#### About this task:
What you need to produce from the material below is an exact transcription of the lines from the one with "in range(6, 10)]" through the one with "return w_ada[i, j]", both included, and no other line.

#### Data in this exercise:
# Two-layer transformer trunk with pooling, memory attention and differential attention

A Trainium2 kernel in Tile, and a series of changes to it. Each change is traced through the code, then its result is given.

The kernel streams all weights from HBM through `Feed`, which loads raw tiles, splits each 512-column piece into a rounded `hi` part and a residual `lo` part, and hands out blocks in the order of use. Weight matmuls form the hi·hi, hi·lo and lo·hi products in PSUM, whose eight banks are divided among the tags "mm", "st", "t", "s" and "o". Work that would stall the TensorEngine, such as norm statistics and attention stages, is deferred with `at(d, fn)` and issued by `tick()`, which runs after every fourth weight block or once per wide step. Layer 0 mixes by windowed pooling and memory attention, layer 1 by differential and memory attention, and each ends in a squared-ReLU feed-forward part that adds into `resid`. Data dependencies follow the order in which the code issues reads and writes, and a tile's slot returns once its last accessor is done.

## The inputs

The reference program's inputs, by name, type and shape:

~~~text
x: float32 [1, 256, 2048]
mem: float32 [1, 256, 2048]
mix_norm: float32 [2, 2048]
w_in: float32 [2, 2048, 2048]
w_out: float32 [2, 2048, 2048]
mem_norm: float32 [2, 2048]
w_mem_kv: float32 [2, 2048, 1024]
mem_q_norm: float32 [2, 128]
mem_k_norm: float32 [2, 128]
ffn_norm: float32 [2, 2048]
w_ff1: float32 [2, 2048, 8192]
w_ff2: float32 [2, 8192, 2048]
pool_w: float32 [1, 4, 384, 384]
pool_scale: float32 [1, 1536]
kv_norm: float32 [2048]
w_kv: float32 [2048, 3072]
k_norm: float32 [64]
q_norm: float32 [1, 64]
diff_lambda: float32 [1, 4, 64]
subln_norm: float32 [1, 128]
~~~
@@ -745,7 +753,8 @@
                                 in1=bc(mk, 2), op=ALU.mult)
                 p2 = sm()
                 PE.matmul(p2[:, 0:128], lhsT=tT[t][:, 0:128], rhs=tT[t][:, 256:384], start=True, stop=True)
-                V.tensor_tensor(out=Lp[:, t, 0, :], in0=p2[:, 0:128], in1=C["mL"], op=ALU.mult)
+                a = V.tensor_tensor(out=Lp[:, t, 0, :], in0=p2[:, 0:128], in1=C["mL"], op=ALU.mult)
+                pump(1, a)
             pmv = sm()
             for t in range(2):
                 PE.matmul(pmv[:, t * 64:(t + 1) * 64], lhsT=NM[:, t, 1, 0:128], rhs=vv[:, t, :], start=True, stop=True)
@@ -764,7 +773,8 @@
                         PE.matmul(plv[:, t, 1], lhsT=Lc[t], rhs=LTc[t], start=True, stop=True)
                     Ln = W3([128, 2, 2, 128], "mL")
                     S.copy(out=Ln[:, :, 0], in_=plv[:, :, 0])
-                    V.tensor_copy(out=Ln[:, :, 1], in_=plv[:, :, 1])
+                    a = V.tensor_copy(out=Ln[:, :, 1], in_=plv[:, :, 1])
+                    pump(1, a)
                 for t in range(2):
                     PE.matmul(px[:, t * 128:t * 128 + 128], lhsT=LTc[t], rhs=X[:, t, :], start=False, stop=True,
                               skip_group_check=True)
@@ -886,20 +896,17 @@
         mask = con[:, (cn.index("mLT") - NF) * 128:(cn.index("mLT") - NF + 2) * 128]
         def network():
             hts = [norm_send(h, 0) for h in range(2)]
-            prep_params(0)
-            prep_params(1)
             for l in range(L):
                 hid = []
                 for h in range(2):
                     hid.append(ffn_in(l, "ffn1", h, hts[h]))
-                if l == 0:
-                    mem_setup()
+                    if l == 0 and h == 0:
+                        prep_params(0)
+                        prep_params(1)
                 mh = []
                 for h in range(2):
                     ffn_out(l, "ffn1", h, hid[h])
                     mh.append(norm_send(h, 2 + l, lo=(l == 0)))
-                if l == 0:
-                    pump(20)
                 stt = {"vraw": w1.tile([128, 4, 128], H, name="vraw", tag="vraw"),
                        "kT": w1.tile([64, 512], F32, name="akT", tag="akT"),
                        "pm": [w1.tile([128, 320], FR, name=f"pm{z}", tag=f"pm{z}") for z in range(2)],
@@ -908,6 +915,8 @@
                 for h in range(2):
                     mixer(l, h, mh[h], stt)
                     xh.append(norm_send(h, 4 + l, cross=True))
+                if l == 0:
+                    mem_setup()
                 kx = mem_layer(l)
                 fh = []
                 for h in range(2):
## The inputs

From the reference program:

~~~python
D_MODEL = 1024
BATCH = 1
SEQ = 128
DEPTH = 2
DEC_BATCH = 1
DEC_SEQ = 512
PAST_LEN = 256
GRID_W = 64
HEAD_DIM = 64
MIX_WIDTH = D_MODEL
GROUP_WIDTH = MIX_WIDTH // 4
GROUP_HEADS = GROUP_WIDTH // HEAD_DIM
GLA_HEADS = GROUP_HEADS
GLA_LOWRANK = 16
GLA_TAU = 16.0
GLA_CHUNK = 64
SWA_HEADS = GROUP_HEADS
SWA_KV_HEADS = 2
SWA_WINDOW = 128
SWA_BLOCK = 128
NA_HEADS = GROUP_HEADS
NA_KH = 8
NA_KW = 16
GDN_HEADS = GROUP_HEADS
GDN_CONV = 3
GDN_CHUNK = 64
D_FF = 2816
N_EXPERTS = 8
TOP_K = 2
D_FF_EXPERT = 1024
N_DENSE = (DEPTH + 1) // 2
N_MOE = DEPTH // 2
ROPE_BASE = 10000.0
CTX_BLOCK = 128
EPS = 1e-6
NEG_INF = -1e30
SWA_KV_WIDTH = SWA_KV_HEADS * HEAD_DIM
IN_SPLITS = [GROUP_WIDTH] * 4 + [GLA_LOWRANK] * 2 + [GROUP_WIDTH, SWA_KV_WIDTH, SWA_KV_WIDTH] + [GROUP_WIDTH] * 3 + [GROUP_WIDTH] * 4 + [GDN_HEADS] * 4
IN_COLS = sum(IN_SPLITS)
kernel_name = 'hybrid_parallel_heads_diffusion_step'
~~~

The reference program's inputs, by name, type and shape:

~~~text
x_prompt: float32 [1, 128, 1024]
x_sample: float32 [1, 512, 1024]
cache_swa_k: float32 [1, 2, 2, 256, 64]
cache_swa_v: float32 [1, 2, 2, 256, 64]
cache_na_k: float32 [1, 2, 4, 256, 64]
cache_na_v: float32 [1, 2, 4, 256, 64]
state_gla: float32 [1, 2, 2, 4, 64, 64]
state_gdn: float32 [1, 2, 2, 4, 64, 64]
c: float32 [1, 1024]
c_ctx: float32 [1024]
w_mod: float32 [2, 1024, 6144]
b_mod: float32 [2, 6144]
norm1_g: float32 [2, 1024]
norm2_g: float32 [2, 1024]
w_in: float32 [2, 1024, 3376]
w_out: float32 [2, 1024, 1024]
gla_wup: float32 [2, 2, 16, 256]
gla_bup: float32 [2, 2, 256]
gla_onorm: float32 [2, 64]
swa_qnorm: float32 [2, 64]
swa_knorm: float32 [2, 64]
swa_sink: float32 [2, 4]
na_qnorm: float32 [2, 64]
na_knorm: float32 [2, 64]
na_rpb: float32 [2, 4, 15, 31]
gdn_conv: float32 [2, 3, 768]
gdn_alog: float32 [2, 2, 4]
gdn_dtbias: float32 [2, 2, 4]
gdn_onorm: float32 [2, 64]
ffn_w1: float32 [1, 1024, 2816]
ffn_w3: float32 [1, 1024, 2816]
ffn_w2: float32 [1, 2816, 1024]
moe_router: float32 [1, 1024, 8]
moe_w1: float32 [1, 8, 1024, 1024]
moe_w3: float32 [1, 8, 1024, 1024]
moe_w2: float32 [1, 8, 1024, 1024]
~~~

==

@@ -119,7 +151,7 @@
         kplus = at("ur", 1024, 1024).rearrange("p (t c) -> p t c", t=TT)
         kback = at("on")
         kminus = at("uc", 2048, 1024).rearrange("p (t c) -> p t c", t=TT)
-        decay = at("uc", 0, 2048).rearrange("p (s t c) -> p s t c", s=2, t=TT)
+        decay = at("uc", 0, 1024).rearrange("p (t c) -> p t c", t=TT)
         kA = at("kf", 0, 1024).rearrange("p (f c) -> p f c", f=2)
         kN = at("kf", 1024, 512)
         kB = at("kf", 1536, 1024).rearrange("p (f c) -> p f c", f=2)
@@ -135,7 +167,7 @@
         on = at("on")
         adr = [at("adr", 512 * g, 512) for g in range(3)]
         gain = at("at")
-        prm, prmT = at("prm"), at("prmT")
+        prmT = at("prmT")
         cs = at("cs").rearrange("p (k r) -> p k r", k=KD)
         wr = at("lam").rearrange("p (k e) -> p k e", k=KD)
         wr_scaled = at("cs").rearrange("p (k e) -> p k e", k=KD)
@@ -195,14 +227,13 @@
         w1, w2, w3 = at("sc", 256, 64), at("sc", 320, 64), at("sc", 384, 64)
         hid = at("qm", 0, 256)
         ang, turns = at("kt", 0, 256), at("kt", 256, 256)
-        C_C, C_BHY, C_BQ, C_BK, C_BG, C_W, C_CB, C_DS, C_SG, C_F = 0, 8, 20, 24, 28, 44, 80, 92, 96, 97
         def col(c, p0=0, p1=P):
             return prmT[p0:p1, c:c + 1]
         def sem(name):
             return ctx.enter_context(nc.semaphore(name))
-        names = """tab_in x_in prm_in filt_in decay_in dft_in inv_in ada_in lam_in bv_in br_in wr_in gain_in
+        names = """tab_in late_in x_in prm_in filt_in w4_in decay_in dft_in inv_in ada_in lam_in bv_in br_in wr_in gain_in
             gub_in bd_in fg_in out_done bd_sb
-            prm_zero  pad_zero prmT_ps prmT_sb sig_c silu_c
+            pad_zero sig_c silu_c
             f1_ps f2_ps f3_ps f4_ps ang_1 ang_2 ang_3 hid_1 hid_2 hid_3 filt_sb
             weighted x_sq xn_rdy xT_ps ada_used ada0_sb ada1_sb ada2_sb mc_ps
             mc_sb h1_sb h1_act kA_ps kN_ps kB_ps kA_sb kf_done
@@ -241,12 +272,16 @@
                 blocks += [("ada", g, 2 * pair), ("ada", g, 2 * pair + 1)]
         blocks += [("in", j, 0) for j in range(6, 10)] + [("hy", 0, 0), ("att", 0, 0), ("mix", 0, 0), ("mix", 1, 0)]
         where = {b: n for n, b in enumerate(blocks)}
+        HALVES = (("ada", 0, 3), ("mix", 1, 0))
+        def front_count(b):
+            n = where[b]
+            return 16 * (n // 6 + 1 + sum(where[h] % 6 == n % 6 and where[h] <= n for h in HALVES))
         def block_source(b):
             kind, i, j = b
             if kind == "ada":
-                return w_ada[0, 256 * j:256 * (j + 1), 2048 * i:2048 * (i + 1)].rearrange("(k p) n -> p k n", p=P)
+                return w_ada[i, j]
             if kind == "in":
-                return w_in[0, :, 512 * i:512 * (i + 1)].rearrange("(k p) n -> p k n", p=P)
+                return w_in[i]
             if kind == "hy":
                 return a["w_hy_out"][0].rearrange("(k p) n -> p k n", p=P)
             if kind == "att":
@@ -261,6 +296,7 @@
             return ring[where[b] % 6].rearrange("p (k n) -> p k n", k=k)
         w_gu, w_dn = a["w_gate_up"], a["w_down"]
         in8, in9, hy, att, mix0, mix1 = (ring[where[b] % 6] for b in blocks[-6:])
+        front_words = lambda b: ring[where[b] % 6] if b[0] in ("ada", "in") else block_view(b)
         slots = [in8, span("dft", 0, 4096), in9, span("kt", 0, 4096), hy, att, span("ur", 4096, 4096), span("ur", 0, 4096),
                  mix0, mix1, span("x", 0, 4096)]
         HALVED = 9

* * *

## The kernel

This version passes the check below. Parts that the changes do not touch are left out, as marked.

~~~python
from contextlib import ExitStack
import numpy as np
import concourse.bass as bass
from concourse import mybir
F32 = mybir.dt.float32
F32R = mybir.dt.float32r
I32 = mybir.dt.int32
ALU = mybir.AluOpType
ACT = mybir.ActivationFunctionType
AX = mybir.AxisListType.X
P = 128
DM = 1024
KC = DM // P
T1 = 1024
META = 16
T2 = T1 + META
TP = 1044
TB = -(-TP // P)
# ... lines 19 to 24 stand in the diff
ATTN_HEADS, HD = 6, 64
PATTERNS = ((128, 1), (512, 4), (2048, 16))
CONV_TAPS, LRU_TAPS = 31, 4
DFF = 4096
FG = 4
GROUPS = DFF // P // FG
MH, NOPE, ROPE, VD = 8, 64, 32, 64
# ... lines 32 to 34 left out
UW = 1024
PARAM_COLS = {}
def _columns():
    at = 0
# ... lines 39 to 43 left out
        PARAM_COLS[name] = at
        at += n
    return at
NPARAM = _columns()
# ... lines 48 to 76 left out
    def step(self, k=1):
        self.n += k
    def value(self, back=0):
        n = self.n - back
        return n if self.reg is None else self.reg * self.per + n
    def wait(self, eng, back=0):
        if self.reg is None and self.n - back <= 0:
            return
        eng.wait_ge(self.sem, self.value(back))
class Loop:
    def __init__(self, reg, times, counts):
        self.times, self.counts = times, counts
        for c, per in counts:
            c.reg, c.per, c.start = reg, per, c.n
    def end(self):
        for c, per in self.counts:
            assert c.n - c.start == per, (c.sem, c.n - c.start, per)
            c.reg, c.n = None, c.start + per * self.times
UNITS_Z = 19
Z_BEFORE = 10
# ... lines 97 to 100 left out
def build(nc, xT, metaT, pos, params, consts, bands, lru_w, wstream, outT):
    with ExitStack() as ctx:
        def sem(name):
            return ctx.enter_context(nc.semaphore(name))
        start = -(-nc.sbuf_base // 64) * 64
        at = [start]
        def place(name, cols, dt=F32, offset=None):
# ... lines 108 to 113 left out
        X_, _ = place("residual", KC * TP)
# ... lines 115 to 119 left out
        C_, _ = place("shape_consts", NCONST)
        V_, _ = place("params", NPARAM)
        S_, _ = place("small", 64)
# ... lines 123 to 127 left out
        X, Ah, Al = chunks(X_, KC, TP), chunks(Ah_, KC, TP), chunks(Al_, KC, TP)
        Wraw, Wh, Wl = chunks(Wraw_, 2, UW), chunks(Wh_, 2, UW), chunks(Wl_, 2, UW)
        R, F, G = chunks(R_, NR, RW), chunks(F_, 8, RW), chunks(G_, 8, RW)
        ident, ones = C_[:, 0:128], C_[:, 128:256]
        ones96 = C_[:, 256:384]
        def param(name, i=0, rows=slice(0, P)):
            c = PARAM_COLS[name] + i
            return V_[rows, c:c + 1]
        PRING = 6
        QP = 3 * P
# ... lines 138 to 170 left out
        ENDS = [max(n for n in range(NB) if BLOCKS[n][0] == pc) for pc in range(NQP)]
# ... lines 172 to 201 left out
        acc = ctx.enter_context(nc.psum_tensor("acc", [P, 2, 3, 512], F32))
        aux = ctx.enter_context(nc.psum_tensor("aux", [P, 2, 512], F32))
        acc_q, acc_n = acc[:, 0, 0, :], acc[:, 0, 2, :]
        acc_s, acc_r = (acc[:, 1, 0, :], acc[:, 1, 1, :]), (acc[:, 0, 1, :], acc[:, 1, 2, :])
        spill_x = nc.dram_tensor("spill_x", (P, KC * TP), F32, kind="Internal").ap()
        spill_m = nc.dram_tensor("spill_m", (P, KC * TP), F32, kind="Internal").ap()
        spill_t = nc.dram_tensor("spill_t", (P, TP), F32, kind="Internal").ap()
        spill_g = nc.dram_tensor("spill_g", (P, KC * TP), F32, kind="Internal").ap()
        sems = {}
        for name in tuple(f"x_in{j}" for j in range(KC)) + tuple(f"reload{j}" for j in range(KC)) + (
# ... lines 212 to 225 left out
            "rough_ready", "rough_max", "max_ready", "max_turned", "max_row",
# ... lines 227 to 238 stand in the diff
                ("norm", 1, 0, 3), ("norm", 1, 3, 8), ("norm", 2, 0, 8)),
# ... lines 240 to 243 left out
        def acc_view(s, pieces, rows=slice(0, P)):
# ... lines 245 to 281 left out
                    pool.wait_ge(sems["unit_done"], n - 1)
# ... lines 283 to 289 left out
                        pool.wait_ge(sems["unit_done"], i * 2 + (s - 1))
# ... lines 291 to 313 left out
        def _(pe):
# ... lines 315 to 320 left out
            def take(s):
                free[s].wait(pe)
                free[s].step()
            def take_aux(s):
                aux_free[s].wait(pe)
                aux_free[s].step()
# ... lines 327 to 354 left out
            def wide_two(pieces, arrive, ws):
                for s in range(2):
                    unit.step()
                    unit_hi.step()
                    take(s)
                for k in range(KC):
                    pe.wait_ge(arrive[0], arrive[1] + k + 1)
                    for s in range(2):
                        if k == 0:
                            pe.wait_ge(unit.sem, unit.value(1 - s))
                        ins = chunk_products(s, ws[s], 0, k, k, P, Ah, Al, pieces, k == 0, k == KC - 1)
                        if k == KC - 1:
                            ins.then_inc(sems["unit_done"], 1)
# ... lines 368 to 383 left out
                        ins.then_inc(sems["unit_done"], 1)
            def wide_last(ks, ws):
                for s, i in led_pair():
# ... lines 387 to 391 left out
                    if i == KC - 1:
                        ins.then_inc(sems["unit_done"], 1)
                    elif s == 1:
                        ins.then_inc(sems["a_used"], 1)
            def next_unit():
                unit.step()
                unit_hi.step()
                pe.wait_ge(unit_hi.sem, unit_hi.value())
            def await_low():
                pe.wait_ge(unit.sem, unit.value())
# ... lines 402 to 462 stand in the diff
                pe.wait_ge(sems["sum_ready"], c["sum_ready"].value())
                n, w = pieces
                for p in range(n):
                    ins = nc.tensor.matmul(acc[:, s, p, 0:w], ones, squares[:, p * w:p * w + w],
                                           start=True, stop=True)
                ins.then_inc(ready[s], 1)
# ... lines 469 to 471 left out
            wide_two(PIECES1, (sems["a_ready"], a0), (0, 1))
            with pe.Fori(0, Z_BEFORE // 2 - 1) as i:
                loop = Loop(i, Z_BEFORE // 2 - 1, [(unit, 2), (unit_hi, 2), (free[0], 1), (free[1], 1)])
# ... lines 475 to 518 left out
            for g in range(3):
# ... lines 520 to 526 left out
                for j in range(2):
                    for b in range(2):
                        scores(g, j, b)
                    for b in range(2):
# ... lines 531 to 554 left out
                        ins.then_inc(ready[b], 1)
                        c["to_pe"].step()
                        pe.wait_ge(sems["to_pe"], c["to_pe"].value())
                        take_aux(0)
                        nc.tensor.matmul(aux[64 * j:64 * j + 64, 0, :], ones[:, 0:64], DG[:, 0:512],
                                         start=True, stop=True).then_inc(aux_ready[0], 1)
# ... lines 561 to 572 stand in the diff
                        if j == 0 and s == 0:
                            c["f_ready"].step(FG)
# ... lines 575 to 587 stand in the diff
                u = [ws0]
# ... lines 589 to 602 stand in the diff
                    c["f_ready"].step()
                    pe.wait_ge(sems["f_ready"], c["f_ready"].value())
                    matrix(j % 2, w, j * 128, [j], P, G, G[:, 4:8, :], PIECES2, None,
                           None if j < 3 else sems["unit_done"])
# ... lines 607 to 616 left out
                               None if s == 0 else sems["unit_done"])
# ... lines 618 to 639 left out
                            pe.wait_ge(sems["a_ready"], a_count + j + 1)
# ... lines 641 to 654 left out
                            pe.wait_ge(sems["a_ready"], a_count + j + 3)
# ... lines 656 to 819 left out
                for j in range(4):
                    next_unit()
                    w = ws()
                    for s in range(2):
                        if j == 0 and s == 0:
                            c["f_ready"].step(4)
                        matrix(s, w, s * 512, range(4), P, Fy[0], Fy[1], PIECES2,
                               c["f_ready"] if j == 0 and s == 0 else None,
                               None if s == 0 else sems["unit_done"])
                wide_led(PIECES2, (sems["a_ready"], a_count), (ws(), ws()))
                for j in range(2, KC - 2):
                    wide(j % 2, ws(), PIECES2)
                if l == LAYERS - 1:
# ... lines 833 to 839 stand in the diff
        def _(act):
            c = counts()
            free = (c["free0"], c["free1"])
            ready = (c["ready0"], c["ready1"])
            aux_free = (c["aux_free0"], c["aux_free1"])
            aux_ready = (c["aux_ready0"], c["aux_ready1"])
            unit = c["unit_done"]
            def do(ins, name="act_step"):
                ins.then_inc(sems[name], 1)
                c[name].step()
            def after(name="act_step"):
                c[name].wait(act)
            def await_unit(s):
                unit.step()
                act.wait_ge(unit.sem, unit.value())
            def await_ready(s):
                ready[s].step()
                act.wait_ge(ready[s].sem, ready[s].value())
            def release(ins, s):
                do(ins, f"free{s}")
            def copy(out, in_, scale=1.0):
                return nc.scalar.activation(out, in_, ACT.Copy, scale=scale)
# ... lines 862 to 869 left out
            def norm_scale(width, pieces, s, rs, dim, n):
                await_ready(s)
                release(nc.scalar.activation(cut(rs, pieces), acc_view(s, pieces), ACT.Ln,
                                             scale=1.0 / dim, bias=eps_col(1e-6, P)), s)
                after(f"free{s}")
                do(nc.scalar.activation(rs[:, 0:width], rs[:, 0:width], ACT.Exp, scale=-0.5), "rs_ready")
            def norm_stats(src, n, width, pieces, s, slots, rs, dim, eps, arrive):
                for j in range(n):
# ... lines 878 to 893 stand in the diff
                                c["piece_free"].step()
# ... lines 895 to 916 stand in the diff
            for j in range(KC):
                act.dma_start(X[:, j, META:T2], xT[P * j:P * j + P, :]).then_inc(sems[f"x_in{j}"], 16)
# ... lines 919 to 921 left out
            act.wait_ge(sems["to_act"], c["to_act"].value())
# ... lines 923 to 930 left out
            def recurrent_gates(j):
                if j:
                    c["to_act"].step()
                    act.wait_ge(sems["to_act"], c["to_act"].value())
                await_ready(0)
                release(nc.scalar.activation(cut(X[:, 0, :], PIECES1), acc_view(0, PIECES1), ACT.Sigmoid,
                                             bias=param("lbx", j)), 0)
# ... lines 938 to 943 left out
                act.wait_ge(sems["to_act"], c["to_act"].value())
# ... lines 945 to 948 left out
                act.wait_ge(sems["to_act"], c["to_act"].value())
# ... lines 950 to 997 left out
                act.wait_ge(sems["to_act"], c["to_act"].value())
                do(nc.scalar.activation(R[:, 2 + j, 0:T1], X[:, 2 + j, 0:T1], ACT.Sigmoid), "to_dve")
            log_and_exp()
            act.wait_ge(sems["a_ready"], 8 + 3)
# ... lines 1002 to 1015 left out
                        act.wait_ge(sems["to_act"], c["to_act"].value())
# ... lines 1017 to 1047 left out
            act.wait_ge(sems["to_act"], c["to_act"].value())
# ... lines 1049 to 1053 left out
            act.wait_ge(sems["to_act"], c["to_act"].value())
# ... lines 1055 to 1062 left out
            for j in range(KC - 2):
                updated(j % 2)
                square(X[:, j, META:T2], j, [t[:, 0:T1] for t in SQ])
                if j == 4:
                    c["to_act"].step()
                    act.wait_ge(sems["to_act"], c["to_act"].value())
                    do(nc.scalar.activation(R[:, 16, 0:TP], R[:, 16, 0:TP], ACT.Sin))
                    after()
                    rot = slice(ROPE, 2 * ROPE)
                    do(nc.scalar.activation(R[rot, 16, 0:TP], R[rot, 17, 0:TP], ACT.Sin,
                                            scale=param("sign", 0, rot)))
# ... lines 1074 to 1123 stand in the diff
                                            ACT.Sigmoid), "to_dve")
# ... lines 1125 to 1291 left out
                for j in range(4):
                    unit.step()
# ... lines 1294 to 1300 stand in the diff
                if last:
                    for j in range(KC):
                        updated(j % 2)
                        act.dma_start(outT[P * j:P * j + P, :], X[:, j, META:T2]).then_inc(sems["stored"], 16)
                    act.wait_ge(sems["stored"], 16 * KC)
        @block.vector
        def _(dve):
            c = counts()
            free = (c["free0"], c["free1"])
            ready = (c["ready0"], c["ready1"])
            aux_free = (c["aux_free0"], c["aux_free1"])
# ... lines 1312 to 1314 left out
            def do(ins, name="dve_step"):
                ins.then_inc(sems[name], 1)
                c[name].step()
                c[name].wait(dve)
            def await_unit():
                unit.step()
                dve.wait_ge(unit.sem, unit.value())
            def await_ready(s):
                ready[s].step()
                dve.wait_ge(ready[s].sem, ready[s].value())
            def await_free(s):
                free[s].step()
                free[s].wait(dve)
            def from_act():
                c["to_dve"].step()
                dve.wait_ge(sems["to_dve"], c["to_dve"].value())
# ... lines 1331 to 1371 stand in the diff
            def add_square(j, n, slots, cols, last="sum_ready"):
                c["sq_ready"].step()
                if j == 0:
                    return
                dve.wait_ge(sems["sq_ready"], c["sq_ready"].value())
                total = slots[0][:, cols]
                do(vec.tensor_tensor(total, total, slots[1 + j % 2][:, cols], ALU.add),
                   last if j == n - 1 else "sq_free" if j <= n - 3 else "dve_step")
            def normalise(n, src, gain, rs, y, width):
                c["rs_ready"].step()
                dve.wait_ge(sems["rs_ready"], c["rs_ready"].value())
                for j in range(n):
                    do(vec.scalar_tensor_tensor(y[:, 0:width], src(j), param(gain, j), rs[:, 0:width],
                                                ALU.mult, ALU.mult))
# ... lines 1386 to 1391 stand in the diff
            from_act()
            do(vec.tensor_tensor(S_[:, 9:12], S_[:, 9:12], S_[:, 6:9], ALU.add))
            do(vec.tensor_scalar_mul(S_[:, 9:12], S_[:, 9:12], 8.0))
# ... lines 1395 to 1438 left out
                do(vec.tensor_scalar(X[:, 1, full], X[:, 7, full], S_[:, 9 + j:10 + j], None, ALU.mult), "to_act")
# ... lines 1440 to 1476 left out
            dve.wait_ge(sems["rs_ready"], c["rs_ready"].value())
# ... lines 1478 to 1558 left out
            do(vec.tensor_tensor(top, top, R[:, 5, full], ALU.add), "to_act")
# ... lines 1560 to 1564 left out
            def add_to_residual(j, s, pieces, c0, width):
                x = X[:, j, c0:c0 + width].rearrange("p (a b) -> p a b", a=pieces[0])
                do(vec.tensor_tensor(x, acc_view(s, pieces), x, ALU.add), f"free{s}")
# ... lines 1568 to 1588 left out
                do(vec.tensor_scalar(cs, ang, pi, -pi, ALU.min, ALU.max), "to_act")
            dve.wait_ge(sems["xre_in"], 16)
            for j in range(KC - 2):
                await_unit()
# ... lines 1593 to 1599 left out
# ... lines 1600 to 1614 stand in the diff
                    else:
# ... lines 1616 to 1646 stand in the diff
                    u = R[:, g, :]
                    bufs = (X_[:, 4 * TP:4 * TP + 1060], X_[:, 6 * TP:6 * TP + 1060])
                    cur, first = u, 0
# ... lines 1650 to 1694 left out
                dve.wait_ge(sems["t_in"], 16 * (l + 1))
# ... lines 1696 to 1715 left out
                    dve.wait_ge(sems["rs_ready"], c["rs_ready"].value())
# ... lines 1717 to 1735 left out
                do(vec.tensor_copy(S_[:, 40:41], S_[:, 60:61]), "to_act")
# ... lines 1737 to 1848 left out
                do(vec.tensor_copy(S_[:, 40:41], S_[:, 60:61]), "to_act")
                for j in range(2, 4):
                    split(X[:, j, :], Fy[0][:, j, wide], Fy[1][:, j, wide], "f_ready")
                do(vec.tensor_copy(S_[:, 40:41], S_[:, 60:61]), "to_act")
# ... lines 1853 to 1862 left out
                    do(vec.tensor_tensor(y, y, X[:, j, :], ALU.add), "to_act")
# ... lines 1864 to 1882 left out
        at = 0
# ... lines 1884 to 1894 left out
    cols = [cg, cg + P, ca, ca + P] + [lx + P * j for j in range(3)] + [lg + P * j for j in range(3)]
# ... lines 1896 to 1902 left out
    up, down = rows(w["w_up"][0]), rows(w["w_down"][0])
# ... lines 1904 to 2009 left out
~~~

#### Answer space:
         blocks += [("in", j, 0) for j in range(6, 10)] + [("hy", 0, 0), ("att", 0, 0), ("mix", 0, 0), ("mix", 1, 0)]
         where = {b: n for n, b in enumerate(blocks)}
+        HALVES = (("ada", 0, 3), ("mix", 1, 0))
+        def front_count(b):
+            n = where[b]
+            return 16 * (n // 6 + 1 + sum(where[h] % 6 == n % 6 and where[h] <= n for h in HALVES))
         def block_source(b):
             kind, i, j = b
             if kind == "ada":
-                return w_ada[0, 256 * j:256 * (j + 1), 2048 * i:2048 * (i + 1)].rearrange("(k p) n -> p k n", p=P)
+                return w_ada[i, j]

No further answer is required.